> [WHAT YOU WILL DO]
From the entries below, copy every line that has the word "heads".

Top of EXERCISE INPUTS

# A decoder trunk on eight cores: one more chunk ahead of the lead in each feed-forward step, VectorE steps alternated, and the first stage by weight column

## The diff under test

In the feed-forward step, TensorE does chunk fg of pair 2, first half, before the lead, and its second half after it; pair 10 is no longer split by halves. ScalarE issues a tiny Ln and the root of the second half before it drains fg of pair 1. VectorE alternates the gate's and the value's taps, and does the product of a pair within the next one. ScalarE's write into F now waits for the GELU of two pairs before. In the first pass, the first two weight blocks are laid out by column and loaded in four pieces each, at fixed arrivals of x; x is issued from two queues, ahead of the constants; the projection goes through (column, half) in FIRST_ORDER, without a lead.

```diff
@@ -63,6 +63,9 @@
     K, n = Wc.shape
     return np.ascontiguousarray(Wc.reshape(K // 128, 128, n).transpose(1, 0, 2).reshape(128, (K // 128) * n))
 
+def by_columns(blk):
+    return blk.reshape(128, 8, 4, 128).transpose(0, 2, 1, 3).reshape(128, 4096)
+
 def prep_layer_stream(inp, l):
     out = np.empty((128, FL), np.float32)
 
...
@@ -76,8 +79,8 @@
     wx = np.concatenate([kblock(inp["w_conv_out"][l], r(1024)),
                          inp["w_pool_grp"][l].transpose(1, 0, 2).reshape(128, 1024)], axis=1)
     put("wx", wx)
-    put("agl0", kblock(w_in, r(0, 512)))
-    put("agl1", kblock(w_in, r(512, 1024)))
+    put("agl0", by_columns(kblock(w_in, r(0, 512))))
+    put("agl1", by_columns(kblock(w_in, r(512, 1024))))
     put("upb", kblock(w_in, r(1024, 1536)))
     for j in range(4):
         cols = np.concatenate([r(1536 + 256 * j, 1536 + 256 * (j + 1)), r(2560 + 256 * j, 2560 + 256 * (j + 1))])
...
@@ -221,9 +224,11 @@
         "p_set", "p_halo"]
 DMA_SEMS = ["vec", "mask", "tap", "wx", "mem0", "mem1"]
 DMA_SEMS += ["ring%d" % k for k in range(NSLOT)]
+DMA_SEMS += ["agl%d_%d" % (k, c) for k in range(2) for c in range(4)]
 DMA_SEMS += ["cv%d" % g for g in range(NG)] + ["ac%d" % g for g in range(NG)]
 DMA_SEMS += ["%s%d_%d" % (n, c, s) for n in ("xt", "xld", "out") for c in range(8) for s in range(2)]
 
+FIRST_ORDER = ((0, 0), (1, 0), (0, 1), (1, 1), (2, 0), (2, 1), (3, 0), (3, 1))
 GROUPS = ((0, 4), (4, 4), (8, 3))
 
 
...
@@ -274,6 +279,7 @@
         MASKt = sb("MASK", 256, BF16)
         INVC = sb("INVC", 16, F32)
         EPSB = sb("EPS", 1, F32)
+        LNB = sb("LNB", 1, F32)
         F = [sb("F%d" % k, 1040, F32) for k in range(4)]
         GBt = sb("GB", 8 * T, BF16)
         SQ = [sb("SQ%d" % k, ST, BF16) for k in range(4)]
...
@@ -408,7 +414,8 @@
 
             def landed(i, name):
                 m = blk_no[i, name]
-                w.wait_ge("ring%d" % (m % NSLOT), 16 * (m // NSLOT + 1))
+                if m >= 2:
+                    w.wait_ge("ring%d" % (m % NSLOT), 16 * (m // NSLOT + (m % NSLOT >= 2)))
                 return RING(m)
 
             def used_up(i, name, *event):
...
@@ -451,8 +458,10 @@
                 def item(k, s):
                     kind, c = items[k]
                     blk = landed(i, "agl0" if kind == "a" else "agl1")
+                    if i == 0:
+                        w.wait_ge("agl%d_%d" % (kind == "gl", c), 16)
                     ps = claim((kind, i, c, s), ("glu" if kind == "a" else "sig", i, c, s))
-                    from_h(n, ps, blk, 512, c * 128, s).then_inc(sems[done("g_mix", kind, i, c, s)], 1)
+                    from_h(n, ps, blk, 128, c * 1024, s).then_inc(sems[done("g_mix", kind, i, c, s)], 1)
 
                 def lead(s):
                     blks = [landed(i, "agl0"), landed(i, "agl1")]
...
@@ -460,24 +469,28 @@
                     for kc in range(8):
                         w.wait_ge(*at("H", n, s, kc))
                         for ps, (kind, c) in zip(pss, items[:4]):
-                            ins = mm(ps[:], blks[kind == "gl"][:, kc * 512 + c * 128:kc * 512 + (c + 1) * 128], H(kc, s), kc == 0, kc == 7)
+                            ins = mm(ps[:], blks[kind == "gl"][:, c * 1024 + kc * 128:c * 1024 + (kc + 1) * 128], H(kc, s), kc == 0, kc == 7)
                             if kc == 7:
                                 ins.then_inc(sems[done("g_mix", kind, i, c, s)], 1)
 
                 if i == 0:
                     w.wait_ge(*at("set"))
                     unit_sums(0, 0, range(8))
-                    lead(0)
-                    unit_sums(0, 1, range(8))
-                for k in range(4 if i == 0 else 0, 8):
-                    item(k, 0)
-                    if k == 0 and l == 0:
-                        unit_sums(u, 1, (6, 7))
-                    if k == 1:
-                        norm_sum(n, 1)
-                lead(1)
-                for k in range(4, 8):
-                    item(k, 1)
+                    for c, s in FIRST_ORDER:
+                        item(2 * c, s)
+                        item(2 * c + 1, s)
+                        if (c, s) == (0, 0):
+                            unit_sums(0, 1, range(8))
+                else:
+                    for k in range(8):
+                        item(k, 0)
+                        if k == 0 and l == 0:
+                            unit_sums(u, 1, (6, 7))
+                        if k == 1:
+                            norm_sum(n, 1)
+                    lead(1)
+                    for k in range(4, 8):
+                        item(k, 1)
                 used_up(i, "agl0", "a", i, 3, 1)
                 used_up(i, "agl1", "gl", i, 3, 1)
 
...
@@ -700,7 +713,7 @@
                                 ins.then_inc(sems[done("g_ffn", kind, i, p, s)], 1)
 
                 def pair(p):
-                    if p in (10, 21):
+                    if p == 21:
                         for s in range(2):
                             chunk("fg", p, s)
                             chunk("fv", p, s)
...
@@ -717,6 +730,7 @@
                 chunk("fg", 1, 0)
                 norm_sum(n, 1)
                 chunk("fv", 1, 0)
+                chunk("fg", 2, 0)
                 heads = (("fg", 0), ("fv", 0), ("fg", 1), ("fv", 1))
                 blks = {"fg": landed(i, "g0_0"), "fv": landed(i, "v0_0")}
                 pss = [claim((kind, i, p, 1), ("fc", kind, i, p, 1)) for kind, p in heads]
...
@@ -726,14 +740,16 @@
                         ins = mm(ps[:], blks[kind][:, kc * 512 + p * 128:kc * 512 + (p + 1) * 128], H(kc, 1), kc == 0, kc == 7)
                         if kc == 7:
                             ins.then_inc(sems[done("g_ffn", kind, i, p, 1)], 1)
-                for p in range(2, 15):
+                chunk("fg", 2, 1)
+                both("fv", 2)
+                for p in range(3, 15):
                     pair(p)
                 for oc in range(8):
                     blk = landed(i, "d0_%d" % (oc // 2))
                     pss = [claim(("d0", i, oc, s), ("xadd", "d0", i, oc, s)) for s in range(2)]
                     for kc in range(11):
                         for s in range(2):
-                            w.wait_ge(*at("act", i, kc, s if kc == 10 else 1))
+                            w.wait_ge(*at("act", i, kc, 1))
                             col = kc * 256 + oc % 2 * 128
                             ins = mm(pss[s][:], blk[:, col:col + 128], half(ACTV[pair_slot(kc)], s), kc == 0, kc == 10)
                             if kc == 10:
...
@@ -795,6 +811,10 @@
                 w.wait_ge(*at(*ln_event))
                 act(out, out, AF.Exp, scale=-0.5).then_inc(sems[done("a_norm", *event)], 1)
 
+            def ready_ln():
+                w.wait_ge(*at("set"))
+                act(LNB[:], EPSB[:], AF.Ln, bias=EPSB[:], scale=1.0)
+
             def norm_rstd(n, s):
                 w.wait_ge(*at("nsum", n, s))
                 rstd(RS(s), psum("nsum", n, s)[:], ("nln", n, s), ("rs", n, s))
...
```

Bottom of EXERCISE INPUTS

> [TASK OUTPUT]
                 heads = (("fg", 0), ("fv", 0), ("fg", 1), ("fv", 1))
                 pss = [claim((kind, i, p, 1), ("fc", kind, i, p, 1)) for kind, p in heads]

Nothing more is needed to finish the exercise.